### Record extracts

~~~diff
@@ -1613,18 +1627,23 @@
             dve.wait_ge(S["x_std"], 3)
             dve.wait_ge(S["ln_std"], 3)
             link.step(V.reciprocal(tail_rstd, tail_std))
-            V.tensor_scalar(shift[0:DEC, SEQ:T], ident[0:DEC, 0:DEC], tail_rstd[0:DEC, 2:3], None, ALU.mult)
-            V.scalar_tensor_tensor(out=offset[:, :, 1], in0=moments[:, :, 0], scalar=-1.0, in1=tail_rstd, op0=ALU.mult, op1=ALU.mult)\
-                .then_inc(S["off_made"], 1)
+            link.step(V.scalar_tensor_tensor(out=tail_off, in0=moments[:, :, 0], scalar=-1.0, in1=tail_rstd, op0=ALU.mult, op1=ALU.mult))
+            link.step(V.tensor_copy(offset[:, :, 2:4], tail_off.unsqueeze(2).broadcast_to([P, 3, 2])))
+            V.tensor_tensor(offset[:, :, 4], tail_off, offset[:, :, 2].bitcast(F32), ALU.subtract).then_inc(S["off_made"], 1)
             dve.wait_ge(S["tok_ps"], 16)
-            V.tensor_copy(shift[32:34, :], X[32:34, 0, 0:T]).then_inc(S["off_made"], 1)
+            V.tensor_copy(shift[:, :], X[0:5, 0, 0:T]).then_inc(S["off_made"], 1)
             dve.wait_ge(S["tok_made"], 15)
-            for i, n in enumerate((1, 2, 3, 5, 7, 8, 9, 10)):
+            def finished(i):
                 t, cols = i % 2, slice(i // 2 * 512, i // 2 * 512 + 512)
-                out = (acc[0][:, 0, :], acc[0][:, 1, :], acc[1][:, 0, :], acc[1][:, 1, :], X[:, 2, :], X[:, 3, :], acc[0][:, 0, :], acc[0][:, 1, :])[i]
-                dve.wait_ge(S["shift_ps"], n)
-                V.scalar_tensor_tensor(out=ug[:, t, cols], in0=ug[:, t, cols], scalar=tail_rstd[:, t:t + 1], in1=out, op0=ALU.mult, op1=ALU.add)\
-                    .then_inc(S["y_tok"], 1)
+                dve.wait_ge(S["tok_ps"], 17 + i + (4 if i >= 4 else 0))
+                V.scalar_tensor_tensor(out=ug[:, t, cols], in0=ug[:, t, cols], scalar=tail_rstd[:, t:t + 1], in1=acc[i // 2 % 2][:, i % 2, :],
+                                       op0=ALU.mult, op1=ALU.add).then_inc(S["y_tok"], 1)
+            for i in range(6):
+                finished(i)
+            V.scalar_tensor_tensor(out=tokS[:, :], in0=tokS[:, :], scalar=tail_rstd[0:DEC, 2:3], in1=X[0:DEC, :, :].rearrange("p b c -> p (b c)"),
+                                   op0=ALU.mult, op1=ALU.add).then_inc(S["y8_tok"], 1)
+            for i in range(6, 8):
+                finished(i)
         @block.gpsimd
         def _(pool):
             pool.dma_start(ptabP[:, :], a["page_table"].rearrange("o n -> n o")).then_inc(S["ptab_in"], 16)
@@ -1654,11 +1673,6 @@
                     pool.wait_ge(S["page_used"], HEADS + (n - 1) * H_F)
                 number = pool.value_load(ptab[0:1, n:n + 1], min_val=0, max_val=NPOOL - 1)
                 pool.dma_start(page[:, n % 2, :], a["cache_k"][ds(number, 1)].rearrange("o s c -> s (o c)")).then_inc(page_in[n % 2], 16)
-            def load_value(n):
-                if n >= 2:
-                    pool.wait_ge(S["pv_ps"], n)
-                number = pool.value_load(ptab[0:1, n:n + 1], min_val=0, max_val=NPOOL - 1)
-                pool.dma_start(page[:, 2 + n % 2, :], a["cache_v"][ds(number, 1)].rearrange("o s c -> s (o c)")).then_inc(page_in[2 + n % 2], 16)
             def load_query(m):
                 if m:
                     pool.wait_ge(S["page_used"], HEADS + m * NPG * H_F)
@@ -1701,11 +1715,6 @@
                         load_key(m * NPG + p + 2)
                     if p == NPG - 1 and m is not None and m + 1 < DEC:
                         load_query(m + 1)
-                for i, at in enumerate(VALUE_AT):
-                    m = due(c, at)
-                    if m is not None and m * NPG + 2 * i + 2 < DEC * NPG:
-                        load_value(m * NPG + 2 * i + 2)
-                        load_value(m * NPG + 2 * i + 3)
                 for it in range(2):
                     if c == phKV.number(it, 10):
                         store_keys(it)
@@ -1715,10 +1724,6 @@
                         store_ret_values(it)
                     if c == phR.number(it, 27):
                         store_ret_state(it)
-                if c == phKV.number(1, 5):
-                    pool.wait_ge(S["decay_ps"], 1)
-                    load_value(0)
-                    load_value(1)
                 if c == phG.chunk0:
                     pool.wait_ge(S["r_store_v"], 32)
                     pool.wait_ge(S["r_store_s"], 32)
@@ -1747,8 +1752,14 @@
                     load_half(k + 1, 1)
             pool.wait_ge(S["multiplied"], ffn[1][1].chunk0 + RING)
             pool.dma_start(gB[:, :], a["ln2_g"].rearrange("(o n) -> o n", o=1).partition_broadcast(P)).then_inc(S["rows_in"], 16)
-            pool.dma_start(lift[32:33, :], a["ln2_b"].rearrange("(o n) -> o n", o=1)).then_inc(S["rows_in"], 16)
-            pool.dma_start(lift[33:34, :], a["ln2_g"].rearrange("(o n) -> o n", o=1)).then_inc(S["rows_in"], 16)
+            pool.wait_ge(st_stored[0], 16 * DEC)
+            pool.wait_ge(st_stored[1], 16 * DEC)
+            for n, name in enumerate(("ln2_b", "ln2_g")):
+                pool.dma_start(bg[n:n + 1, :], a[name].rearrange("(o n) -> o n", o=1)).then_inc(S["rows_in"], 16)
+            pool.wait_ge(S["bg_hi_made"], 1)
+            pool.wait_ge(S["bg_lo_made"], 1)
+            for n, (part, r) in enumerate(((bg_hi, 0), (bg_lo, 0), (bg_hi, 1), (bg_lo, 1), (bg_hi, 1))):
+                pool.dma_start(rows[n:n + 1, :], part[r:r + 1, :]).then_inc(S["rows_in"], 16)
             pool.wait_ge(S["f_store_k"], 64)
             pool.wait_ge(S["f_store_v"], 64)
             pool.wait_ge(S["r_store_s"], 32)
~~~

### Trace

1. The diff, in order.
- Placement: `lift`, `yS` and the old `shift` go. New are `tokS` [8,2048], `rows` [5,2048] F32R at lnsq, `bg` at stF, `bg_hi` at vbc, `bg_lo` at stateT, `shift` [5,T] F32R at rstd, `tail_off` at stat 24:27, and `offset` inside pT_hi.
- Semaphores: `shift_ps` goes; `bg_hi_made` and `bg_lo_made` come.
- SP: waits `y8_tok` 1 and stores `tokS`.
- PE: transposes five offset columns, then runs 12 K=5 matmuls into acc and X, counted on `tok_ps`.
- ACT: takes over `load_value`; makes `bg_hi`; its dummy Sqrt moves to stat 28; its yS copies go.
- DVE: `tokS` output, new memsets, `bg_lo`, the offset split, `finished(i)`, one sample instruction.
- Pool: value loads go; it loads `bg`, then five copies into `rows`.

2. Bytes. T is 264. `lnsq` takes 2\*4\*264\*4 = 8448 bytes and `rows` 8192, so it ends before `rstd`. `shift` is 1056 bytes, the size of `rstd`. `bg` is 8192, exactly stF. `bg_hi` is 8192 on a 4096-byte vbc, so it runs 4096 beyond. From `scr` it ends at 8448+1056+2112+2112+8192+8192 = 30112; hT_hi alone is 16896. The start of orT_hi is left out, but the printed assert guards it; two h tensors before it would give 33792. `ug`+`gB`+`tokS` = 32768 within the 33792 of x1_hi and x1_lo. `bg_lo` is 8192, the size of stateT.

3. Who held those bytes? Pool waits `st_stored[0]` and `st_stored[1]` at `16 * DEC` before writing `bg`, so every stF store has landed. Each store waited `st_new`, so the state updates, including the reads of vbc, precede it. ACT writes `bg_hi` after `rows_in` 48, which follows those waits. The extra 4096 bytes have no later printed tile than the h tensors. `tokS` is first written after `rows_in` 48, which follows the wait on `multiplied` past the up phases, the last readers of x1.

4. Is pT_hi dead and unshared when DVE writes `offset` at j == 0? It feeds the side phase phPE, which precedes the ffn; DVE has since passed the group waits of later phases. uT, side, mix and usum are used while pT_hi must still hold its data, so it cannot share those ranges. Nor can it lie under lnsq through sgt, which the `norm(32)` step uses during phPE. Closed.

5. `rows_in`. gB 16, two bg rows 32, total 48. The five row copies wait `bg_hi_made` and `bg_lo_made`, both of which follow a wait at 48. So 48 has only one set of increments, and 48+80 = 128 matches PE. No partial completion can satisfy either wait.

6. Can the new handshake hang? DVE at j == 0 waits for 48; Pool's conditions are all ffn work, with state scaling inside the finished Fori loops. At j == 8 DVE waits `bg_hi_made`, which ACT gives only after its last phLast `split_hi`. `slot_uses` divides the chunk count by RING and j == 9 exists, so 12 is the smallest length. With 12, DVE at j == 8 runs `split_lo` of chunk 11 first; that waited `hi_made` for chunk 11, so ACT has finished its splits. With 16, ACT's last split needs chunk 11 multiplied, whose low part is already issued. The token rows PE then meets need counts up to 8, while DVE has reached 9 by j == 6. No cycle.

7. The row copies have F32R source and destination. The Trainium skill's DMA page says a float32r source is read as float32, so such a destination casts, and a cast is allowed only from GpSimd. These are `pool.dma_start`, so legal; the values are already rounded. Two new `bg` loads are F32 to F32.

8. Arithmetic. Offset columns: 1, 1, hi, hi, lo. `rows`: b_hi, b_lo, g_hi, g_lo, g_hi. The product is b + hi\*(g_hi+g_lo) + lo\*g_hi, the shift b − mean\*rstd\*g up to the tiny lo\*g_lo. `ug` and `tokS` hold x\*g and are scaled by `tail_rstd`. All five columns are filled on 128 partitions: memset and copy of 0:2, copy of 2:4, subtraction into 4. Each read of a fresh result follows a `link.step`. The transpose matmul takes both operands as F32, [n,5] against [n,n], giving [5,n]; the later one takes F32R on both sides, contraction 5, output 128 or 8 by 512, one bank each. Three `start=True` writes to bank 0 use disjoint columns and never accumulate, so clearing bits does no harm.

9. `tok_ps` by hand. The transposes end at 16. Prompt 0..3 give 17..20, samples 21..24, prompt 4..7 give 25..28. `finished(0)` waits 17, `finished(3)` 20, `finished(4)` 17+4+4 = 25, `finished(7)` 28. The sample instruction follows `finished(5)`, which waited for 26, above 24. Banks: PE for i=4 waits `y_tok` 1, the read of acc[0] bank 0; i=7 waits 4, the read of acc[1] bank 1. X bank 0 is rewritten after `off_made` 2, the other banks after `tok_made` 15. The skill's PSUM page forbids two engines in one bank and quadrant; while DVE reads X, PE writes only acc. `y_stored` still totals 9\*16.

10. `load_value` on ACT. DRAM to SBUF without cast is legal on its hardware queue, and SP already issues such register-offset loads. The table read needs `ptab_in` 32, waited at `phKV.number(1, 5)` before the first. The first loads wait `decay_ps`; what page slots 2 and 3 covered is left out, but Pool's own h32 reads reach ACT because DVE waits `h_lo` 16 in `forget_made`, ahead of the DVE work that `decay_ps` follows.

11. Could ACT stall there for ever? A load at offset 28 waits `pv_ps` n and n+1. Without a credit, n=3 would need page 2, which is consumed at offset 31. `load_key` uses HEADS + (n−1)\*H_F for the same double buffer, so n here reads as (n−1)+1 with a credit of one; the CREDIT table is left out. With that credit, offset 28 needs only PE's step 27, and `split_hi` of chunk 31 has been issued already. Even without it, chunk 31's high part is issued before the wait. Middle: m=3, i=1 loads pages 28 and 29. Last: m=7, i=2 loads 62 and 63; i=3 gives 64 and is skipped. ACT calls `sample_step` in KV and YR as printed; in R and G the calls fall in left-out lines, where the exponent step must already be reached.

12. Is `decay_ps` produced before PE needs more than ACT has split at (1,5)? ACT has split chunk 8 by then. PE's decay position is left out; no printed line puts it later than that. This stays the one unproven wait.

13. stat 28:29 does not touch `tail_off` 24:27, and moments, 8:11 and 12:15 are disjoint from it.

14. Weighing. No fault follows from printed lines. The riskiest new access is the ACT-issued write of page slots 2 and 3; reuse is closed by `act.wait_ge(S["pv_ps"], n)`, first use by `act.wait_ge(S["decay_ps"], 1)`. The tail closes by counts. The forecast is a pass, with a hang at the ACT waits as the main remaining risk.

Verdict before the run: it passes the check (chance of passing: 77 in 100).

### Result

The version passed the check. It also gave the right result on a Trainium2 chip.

######

▶ [What is needed]:
What is needed is an exact copy of the lines from the one containing "11. Could ACT" through the last line of the records above, both included.

▶ [Answer box]:
11. Could ACT stall there for ever? A load at offset 28 waits `pv_ps` n and n+1. Without a credit, n=3 would need page 2, which is consumed at offset 31. `load_key` uses HEADS + (n−1)\*H_F for the same double buffer, so n here reads as (n−1)+1 with a credit of one; the CREDIT table is left out. With that credit, offset 28 needs only PE's step 27, and `split_hi` of chunk 31 has been issued already. Even without it, chunk 31's high part is issued before the wait. Middle: m=3, i=1 loads pages 28 and 29. Last: m=7, i=2 loads 62 and 63; i=3 gives 64 and is skipped. ACT calls `sample_step` in KV and YR as printed; in R and G the calls fall in left-out lines, where the exponent step must already be reached.

12. Is `decay_ps` produced before PE needs more than ACT has split at (1,5)? ACT has split chunk 8 by then. PE's decay position is left out; no printed line puts it later than that. This stays the one unproven wait.

13. stat 28:29 does not touch `tail_off` 24:27, and moments, 8:11 and 12:15 are disjoint from it.

14. Weighing. No fault follows from printed lines. The riskiest new access is the ACT-issued write of page slots 2 and 3; reuse is closed by `act.wait_ge(S["pv_ps"], n)`, first use by `act.wait_ge(S["decay_ps"], 1)`. The tail closes by counts. The forecast is a pass, with a hang at the ACT waits as the main remaining risk.

Verdict before the run: it passes the check (chance of passing: 77 in 100).

### Result

The version passed the check. It also gave the right result on a Trainium2 chip.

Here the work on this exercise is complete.